=== ASSIGNED TASK ===
Which lines below hold the word "LDWEIGHTS"? Report each one.

[Source records]
....................

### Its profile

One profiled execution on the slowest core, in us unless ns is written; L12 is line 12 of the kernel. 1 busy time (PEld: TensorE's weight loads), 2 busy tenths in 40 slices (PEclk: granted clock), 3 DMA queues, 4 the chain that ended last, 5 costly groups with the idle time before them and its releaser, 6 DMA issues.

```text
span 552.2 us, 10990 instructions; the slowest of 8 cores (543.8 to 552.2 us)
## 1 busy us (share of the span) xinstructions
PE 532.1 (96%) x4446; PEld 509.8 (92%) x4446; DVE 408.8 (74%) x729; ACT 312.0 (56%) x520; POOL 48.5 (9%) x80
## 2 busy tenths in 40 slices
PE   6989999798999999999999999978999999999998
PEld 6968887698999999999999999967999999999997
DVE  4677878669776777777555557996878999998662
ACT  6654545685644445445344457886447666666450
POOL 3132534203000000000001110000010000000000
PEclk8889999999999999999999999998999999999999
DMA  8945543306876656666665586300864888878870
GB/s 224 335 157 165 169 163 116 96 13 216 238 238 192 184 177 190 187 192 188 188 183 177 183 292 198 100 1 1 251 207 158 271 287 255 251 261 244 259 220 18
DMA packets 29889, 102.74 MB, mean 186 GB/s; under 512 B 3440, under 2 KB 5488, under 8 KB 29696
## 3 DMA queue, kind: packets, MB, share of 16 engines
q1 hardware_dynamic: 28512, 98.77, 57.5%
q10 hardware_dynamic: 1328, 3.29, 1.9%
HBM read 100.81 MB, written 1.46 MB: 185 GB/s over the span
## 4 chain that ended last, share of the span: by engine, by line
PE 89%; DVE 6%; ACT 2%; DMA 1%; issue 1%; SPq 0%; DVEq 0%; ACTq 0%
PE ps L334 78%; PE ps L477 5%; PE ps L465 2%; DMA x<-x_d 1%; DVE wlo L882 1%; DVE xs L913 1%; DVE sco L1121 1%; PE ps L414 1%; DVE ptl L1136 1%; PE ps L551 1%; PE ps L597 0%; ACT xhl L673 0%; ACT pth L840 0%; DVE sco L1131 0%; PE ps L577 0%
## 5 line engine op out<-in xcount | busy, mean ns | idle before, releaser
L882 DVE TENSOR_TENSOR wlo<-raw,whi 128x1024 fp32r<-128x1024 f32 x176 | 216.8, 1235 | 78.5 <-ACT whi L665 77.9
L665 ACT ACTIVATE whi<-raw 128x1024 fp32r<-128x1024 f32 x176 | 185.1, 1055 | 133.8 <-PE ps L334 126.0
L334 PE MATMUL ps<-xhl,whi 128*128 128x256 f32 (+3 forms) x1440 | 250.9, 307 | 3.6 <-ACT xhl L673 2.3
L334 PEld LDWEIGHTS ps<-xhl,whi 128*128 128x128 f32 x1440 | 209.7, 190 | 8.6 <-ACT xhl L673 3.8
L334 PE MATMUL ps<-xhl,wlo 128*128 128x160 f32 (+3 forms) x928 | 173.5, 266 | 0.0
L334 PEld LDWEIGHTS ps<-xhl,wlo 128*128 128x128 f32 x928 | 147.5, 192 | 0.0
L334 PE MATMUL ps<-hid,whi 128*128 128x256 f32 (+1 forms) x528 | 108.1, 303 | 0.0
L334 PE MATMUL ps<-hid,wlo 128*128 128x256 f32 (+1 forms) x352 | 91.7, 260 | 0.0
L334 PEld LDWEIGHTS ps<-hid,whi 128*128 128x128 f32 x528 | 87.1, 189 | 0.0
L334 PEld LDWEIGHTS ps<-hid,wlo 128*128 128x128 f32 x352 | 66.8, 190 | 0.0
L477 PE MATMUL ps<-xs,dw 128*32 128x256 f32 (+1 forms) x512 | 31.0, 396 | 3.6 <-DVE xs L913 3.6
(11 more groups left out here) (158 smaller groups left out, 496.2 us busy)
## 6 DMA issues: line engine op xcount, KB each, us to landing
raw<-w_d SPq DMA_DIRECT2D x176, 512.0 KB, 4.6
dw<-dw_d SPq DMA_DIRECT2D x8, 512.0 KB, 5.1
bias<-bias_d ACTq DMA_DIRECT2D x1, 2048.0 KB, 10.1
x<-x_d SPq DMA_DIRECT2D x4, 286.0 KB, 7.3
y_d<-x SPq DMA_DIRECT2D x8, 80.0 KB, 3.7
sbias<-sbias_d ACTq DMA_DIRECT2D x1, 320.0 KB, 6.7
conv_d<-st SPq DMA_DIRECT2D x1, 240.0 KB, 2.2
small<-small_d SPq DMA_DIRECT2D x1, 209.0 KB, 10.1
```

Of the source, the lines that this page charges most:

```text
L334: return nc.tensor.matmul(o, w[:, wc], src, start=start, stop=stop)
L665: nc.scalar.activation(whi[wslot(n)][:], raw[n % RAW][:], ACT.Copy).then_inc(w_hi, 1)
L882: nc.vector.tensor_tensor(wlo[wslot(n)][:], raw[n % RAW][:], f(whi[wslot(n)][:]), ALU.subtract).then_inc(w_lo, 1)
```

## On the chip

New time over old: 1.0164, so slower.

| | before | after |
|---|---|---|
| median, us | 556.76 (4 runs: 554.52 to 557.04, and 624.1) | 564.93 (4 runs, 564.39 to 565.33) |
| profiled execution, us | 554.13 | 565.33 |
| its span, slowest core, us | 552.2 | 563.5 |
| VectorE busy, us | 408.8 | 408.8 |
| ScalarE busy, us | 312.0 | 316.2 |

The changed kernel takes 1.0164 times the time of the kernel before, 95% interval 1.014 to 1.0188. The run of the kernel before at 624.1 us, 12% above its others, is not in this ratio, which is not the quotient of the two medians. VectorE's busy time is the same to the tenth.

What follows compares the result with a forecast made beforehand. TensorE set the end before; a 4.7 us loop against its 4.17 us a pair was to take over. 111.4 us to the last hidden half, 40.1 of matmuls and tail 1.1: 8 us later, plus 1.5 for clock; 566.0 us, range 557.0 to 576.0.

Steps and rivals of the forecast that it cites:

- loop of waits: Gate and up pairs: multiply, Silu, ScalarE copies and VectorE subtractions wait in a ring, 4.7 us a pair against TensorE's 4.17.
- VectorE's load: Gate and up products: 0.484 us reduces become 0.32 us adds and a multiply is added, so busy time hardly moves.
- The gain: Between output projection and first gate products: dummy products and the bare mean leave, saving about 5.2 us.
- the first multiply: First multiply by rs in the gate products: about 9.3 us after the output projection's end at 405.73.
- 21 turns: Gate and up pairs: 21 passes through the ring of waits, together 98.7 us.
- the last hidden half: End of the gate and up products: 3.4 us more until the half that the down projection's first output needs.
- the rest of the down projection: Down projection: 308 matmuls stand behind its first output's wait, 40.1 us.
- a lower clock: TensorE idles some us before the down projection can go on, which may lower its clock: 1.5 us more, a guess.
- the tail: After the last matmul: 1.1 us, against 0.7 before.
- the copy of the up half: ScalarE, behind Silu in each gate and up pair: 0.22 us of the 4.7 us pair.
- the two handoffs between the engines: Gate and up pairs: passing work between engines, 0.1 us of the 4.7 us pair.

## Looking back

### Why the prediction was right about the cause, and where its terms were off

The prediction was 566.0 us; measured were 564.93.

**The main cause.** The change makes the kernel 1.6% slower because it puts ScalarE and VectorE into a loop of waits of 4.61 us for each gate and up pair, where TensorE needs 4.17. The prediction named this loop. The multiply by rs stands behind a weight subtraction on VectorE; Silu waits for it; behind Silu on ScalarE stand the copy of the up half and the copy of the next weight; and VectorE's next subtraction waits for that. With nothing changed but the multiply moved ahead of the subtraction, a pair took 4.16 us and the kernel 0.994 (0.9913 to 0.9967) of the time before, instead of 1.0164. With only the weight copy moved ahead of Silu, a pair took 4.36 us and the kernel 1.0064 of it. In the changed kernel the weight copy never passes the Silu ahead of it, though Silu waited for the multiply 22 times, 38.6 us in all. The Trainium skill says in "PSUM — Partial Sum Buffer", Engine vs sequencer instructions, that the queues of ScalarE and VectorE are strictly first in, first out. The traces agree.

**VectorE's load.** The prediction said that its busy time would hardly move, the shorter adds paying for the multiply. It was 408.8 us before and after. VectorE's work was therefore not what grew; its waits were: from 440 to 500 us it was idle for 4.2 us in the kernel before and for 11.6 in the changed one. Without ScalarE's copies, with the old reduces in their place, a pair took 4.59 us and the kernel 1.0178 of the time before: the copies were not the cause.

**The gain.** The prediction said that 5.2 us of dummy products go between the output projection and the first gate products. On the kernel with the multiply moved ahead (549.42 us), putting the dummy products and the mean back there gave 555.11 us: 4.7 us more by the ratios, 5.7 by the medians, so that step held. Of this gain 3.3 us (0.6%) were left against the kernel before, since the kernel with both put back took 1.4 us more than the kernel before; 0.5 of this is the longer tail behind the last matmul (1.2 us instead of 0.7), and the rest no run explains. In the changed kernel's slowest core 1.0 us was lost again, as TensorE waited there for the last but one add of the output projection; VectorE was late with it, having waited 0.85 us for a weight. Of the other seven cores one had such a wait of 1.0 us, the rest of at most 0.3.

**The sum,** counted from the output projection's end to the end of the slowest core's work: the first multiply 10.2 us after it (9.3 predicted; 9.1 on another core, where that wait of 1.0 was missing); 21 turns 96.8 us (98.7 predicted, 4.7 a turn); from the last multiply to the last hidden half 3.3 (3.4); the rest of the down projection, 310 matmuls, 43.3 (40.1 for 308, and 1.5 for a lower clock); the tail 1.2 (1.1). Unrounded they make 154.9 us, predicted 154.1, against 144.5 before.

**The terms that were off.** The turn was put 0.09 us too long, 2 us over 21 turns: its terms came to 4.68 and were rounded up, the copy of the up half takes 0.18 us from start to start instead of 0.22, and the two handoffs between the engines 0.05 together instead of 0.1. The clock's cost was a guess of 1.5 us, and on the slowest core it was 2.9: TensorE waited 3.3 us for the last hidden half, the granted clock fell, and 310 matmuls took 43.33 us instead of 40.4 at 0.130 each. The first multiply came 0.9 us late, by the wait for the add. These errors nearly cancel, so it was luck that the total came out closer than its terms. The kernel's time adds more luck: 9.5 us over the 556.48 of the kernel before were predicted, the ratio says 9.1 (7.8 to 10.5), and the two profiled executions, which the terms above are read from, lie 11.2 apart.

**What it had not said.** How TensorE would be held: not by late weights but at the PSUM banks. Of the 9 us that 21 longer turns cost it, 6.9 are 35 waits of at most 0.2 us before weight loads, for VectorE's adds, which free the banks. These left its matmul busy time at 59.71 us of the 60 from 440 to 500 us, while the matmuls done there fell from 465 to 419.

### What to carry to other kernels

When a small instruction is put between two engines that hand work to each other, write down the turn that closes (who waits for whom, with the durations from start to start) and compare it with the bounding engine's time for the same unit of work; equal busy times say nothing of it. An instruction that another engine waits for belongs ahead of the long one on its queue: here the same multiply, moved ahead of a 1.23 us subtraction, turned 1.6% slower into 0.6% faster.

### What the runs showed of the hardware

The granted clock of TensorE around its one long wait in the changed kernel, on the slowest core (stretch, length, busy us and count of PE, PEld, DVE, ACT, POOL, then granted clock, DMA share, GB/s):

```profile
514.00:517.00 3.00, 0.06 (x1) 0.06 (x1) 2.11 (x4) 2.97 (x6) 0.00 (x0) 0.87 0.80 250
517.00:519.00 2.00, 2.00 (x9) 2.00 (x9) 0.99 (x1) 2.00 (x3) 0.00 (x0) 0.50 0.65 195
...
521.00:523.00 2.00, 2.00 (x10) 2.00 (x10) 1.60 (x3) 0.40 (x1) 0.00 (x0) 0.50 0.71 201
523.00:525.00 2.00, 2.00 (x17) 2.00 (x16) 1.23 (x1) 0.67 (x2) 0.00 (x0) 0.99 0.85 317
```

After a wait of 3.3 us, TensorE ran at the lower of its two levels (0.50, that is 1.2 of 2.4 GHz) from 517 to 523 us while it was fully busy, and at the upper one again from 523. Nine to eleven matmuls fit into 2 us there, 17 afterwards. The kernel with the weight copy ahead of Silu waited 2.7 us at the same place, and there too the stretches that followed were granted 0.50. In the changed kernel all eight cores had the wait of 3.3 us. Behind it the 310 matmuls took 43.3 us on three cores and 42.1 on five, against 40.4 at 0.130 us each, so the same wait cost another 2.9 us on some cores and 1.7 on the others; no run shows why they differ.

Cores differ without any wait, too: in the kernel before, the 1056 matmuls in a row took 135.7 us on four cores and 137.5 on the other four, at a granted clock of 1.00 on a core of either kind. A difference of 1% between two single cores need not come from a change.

....................

=== ANSWER TO THE PROBLEM ===
L334 PEld LDWEIGHTS ps<-xhl,whi 128*128 128x128 f32 x1440 | 209.7, 190 | 8.6 <-ACT xhl L673 3.8
L334 PEld LDWEIGHTS ps<-xhl,wlo 128*128 128x128 f32 x928 | 147.5, 192 | 0.0
L334 PEld LDWEIGHTS ps<-hid,whi 128*128 128x128 f32 x528 | 87.1, 189 | 0.0
L334 PEld LDWEIGHTS ps<-hid,wlo 128*128 128x128 f32 x352 | 66.8, 190 | 0.0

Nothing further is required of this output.